(Stored dataset items)
━━━━━━━━━━
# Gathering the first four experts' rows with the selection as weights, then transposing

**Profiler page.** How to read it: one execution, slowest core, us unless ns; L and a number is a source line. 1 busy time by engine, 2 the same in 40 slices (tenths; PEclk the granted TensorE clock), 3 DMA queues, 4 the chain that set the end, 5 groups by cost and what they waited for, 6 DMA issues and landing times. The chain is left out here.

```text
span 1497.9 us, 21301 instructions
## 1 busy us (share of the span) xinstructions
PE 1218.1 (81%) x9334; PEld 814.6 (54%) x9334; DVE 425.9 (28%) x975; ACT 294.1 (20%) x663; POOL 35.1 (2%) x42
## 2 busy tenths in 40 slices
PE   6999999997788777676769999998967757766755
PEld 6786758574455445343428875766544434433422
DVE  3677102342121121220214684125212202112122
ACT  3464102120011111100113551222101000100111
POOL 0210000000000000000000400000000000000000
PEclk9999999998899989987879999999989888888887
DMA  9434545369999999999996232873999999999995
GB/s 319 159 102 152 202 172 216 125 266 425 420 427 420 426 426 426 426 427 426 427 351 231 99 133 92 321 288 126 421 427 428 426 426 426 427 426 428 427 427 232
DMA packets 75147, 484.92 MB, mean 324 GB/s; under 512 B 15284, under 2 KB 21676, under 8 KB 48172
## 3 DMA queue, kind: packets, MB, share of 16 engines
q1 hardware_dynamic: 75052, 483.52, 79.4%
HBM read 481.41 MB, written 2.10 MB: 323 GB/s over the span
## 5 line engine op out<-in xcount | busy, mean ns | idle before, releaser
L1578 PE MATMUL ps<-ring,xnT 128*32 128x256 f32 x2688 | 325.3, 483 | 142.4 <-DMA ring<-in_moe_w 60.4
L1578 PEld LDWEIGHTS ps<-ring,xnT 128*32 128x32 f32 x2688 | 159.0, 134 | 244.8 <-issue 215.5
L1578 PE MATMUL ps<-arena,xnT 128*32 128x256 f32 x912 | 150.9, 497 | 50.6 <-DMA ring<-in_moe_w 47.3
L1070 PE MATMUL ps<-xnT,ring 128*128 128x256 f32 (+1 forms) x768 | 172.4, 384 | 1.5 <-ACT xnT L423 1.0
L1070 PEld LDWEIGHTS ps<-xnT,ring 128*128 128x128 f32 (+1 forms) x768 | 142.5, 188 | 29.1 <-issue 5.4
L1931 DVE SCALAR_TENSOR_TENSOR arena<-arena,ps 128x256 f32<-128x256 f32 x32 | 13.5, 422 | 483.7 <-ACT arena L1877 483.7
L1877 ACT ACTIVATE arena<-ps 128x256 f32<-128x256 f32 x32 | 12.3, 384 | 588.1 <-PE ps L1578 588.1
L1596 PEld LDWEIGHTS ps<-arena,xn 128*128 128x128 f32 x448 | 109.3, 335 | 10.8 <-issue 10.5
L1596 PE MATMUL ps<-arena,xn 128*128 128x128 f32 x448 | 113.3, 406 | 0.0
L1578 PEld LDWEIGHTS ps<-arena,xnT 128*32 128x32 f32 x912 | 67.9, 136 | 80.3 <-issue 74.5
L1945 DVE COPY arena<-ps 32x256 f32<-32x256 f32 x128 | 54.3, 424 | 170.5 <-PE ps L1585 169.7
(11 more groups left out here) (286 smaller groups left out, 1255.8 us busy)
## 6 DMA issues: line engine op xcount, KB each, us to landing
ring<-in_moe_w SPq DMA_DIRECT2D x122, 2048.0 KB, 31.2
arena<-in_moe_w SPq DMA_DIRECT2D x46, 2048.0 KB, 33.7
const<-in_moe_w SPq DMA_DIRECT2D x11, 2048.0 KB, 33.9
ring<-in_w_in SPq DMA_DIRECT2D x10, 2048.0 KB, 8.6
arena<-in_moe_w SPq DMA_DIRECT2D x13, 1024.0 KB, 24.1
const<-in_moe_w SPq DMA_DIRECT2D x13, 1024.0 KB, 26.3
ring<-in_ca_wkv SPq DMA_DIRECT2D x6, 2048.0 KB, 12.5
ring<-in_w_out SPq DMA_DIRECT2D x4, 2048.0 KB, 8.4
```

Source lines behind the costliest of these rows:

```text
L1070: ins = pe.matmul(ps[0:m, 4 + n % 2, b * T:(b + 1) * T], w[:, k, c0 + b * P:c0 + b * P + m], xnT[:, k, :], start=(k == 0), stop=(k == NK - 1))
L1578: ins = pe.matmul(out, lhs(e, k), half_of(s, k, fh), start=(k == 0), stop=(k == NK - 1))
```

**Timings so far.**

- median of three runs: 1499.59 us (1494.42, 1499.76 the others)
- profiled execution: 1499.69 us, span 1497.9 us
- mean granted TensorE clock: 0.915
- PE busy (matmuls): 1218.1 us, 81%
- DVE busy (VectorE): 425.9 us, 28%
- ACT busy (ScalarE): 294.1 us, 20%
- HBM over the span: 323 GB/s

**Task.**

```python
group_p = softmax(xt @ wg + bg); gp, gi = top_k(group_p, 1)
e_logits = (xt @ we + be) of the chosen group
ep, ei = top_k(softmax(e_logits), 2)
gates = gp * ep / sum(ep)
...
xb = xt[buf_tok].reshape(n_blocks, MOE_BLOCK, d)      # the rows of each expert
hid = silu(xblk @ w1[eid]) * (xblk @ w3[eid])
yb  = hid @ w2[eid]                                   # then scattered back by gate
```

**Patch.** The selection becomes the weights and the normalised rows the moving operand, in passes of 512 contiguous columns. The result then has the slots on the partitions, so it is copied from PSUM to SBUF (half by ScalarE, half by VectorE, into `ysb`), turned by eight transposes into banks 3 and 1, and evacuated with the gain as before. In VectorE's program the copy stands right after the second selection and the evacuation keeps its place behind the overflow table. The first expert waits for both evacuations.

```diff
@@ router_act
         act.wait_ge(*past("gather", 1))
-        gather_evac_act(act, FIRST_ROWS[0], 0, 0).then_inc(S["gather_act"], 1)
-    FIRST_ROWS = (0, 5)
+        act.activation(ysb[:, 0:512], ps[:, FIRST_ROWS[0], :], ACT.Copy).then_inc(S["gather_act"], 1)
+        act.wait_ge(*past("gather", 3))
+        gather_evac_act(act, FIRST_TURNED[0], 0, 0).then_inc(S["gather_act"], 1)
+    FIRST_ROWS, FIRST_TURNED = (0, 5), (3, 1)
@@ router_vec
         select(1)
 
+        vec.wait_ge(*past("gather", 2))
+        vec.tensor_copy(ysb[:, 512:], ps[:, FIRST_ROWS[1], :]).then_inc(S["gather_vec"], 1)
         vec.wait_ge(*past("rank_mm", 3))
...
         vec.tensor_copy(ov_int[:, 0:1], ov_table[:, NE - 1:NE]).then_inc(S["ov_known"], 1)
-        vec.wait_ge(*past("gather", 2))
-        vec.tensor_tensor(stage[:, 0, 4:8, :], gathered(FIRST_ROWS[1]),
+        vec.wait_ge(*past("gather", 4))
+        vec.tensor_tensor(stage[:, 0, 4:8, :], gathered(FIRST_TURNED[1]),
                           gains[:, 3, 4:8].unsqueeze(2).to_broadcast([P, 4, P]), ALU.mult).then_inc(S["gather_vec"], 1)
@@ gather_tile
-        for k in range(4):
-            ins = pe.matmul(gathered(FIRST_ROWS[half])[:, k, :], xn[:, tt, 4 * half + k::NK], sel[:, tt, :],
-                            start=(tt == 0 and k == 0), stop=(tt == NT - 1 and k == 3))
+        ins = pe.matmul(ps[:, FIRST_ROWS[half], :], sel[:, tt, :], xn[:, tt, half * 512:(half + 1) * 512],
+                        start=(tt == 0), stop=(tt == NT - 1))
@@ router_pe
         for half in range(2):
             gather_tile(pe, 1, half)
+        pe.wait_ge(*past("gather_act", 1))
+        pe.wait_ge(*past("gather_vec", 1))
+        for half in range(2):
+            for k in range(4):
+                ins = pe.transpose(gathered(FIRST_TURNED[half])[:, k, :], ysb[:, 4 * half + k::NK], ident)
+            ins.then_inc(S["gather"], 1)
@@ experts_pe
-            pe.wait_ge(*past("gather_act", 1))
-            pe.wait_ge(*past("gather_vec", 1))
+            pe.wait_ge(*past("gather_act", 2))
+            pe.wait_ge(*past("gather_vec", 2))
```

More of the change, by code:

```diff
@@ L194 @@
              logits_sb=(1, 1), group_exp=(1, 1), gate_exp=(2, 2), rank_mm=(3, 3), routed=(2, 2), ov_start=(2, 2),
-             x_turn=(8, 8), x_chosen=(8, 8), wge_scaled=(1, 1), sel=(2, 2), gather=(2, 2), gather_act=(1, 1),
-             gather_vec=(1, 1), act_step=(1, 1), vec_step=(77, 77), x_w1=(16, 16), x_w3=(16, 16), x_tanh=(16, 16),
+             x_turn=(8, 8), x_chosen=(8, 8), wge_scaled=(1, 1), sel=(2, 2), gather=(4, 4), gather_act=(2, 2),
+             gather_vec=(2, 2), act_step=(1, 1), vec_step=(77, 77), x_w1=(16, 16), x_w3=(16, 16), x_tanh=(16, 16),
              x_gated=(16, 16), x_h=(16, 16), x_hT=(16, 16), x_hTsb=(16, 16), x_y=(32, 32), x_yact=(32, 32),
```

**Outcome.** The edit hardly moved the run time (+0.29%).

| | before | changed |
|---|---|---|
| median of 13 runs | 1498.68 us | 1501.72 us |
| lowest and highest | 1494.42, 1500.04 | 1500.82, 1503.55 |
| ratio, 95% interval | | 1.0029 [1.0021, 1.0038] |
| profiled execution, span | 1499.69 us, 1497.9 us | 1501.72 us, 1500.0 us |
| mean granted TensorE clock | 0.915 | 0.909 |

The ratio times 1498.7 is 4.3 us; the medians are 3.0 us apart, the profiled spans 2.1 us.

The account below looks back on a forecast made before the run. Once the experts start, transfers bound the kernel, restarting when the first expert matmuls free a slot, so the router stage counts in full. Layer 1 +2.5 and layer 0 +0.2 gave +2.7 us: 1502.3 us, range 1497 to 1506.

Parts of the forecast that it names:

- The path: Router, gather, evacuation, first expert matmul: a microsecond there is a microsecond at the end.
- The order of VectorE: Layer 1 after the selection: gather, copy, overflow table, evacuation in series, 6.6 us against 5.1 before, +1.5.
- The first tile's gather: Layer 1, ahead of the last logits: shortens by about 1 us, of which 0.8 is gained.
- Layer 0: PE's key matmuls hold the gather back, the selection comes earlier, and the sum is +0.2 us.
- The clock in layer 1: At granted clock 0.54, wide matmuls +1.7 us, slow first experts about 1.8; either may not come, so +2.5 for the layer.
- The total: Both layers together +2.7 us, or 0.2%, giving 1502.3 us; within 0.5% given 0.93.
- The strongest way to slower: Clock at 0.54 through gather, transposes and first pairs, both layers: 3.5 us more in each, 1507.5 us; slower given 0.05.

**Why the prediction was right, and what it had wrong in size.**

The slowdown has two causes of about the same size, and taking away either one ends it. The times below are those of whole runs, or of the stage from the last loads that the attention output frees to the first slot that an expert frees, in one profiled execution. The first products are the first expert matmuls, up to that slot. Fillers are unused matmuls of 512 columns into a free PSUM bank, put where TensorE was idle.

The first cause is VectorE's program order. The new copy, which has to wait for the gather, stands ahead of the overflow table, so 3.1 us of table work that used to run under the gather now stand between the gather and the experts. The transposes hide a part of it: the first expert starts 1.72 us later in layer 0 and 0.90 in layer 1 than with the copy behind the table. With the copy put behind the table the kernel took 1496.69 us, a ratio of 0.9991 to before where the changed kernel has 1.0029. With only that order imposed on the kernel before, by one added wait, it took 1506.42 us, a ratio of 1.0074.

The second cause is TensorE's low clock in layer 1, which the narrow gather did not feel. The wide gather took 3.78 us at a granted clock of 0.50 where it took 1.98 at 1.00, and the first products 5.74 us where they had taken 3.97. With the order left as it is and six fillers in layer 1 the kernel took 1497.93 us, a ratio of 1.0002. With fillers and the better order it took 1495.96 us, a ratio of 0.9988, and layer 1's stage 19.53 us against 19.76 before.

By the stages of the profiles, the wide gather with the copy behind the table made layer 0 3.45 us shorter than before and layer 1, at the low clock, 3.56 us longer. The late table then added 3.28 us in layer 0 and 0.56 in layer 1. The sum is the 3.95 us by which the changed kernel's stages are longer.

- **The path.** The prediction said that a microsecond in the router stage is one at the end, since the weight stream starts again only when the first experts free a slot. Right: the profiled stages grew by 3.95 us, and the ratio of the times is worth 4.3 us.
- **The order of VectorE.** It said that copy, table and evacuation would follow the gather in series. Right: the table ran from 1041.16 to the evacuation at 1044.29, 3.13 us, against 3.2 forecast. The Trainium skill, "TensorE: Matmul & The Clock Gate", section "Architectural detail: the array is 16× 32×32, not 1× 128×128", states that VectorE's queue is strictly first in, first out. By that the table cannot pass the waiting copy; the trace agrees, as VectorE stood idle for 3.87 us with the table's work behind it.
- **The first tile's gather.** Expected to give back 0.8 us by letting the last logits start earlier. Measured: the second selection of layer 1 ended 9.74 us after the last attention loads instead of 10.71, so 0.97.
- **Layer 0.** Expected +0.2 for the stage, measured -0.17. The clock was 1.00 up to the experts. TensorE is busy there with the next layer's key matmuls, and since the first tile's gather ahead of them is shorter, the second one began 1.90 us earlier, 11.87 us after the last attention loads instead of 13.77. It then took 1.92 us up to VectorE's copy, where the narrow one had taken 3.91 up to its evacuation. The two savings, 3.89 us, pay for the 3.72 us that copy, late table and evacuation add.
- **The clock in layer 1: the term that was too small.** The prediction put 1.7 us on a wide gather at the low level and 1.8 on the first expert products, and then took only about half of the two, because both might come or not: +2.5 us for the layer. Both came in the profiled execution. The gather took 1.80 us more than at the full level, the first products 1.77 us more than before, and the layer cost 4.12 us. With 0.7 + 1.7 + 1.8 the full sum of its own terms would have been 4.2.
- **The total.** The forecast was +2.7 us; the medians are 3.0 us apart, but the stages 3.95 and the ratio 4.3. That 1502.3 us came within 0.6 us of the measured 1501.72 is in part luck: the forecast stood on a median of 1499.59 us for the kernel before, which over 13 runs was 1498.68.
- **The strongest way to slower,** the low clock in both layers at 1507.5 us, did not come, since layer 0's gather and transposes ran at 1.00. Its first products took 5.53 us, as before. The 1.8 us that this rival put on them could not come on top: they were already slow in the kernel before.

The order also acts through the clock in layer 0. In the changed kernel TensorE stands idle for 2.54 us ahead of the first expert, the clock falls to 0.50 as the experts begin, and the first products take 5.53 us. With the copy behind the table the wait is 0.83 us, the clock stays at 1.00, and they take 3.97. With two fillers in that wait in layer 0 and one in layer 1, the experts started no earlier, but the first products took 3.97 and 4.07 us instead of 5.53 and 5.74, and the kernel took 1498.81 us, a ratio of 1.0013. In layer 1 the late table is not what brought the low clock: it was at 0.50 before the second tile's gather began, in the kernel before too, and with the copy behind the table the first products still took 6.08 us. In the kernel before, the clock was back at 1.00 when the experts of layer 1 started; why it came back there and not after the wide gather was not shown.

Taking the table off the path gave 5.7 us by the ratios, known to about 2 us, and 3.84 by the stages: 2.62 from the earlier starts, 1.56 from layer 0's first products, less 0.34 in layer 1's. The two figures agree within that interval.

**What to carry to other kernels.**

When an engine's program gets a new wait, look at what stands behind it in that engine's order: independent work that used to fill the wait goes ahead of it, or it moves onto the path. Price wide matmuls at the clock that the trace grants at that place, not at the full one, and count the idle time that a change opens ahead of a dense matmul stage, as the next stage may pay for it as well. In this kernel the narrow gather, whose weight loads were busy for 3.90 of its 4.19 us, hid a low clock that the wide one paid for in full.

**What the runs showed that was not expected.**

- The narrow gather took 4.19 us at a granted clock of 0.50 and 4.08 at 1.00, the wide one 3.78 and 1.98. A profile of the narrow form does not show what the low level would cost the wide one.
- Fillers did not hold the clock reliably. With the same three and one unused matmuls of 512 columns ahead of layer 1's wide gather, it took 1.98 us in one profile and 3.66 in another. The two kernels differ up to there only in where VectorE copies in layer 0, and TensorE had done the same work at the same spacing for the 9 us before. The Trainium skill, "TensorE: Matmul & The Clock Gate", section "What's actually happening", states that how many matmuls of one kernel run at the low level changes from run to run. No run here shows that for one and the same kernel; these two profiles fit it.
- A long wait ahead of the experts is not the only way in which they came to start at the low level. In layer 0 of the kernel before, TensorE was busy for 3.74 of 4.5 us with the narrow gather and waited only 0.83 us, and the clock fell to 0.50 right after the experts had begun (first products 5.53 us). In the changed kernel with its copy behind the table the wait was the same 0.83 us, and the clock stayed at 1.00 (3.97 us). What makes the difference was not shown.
━━━━━━━━━━
▶ [Problem requirements]: Look through the records and gather every line containing "began".

▶ [Exercise solution]:
- **Layer 0.** Expected +0.2 for the stage, measured -0.17. The clock was 1.00 up to the experts. TensorE is busy there with the next layer's key matmuls, and since the first tile's gather ahead of them is shorter, the second one began 1.90 us earlier, 11.87 us after the last attention loads instead of 13.77. It then took 1.92 us up to VectorE's copy, where the narrow one had taken 3.91 up to its evacuation. The two savings, 3.89 us, pay for the 3.72 us that copy, late table and evacuation add.
The order also acts through the clock in layer 0. In the changed kernel TensorE stands idle for 2.54 us ahead of the first expert, the clock falls to 0.50 as the experts begin, and the first products take 5.53 us. With the copy behind the table the wait is 0.83 us, the clock stays at 1.00, and they take 3.97. With two fillers in that wait in layer 0 and one in layer 1, the experts started no earlier, but the first products took 3.97 and 4.07 us instead of 5.53 and 5.74, and the kernel took 1498.81 us, a ratio of 1.0013. In layer 1 the late table is not what brought the low clock: it was at 0.50 before the second tile's gather began, in the kernel before too, and with the copy behind the table the first products still took 6.08 us. In the kernel before, the clock was back at 1.00 when the experts of layer 1 started; why it came back there and not after the wide gather was not shown.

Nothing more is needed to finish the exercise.